(SOURCE MATERIAL begins)

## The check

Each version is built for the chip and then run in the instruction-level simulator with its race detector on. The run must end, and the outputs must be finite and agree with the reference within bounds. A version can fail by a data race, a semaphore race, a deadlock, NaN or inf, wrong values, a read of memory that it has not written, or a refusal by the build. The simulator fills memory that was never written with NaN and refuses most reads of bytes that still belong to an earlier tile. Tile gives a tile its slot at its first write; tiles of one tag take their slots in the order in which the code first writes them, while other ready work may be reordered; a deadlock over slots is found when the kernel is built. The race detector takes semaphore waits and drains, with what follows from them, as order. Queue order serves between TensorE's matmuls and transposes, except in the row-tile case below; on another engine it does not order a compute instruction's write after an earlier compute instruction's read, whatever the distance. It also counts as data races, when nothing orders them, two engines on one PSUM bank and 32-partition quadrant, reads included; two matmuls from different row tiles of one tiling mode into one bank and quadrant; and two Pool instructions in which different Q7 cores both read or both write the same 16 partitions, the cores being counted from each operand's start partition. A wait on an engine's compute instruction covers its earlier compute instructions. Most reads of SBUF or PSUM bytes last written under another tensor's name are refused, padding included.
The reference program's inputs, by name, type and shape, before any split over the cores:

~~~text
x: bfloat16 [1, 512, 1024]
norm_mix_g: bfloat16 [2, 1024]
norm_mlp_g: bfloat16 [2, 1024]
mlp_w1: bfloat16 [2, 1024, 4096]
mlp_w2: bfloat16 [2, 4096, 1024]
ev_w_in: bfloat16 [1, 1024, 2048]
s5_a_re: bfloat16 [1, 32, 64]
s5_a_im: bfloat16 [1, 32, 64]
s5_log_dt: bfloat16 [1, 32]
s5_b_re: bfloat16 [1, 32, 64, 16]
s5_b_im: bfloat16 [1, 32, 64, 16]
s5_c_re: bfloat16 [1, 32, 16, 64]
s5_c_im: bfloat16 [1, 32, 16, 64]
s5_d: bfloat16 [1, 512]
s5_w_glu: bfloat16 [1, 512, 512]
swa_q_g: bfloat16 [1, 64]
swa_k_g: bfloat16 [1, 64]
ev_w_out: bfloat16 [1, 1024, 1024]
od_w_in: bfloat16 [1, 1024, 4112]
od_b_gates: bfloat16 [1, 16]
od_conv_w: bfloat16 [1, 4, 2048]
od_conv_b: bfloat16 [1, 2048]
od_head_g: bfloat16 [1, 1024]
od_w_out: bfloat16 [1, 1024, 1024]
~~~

(SOURCE MATERIAL ends)

TASK INSTRUCTIONS - Look above for the line containing "ev_w_in: bfloat16 [1, 1024, 2048]", then please write out that line and each one after it through the end, exactly, with nothing else.

SOLUTION BELOW -
ev_w_in: bfloat16 [1, 1024, 2048]
s5_a_re: bfloat16 [1, 32, 64]
s5_a_im: bfloat16 [1, 32, 64]
s5_log_dt: bfloat16 [1, 32]
s5_b_re: bfloat16 [1, 32, 64, 16]
s5_b_im: bfloat16 [1, 32, 64, 16]
s5_c_re: bfloat16 [1, 32, 16, 64]
s5_c_im: bfloat16 [1, 32, 16, 64]
s5_d: bfloat16 [1, 512]
s5_w_glu: bfloat16 [1, 512, 512]
swa_q_g: bfloat16 [1, 64]
swa_k_g: bfloat16 [1, 64]
ev_w_out: bfloat16 [1, 1024, 1024]
od_w_in: bfloat16 [1, 1024, 4112]
od_b_gates: bfloat16 [1, 16]
od_conv_w: bfloat16 [1, 4, 2048]
od_conv_b: bfloat16 [1, 2048]
od_head_g: bfloat16 [1, 1024]
od_w_out: bfloat16 [1, 1024, 1024]
~~~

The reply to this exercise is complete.